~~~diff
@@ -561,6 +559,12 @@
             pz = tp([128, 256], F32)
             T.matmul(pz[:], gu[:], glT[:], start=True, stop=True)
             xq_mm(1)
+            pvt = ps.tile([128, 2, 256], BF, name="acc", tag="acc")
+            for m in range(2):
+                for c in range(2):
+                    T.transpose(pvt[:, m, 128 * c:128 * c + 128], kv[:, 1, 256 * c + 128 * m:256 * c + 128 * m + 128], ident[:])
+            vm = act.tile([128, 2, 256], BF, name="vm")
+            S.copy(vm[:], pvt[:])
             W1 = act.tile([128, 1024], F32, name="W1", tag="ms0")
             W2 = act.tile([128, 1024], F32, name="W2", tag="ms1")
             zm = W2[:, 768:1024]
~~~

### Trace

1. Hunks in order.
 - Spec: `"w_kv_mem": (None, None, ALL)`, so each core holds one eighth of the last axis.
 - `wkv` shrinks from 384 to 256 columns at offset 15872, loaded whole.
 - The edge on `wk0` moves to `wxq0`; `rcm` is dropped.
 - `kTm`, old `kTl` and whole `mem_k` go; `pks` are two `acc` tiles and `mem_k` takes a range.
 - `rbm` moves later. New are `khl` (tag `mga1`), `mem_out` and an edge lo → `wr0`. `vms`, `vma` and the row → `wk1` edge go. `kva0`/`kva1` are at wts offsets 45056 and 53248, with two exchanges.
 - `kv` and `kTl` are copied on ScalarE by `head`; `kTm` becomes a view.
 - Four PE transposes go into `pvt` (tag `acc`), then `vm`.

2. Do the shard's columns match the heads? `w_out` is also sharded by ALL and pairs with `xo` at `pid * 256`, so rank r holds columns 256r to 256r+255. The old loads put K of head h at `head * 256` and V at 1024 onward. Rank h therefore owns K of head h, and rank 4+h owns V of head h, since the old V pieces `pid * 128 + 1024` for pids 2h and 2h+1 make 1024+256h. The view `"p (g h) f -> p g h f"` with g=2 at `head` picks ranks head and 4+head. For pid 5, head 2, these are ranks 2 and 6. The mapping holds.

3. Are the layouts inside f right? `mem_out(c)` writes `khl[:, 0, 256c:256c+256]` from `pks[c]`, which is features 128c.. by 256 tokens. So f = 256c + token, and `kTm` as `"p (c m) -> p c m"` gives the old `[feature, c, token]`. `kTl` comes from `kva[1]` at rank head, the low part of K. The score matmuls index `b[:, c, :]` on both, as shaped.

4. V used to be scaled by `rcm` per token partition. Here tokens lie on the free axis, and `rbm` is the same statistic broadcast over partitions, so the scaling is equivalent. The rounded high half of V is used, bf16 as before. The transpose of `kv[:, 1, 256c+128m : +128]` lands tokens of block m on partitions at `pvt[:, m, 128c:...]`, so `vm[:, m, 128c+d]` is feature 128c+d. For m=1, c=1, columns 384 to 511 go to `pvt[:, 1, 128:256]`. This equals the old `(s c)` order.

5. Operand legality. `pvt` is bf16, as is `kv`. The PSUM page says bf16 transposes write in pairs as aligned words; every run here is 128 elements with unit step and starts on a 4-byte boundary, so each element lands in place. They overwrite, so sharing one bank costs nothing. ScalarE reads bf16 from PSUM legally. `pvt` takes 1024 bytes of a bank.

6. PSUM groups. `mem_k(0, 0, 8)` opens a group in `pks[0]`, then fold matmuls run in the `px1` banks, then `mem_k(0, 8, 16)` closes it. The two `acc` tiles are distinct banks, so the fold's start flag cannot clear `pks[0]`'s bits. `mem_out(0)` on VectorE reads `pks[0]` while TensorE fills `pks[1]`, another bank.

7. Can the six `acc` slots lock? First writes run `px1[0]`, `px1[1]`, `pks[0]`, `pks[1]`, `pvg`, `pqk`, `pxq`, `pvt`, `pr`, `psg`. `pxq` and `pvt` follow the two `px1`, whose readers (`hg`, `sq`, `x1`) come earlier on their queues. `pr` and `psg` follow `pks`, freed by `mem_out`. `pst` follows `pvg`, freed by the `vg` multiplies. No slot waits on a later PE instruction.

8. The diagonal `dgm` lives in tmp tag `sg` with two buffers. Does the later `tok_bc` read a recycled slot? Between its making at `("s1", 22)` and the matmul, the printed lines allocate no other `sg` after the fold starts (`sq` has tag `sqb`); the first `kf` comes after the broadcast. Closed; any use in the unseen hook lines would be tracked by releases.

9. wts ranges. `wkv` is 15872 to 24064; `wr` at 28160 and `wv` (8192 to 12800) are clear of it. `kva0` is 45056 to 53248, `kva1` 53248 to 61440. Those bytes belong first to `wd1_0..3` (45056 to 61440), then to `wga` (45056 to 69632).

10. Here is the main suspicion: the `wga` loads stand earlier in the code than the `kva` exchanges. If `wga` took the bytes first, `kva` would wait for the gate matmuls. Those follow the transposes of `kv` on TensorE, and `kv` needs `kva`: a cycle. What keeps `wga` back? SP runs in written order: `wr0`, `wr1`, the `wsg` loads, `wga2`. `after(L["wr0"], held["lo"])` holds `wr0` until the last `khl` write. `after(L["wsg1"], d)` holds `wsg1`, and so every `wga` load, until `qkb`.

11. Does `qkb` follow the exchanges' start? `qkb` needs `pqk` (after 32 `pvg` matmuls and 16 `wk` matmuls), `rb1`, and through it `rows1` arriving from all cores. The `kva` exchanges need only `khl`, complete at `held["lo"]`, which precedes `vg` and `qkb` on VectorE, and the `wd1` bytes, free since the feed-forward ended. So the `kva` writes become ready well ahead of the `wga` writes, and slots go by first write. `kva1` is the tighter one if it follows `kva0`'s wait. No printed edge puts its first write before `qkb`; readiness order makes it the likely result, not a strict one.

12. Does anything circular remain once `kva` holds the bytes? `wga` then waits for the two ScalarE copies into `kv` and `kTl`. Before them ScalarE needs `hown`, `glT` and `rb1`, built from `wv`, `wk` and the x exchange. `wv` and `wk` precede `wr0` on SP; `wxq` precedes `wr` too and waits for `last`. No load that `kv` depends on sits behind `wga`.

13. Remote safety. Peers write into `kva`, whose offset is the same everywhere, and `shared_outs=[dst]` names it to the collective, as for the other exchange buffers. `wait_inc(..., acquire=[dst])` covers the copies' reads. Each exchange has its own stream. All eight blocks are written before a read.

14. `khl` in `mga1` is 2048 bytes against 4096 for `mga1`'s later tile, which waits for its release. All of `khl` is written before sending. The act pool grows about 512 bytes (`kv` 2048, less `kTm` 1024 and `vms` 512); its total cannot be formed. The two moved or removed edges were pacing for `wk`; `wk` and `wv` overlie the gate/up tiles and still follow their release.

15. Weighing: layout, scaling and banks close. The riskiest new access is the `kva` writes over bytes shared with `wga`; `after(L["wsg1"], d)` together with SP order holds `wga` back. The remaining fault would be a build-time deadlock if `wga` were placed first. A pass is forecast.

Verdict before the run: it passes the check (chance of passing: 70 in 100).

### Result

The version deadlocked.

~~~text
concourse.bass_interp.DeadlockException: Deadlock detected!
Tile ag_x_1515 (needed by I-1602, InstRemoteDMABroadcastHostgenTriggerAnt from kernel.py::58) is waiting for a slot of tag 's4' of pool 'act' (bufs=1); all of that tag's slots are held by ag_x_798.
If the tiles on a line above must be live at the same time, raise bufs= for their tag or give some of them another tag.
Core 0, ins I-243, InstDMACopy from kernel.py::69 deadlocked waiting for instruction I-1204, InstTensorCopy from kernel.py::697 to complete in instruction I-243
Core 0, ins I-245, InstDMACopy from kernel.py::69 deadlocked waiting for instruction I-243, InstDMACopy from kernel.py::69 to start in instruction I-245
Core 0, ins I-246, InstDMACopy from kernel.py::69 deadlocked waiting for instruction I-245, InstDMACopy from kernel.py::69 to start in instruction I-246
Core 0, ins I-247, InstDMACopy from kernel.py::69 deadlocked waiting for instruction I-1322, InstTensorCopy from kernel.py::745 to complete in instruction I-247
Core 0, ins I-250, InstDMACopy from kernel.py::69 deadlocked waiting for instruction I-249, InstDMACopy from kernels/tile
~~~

-- Problem requirements --
Using the entries above, work out how many lines contain the string "loads". Respond with that number alone.

-- Exercise result --
2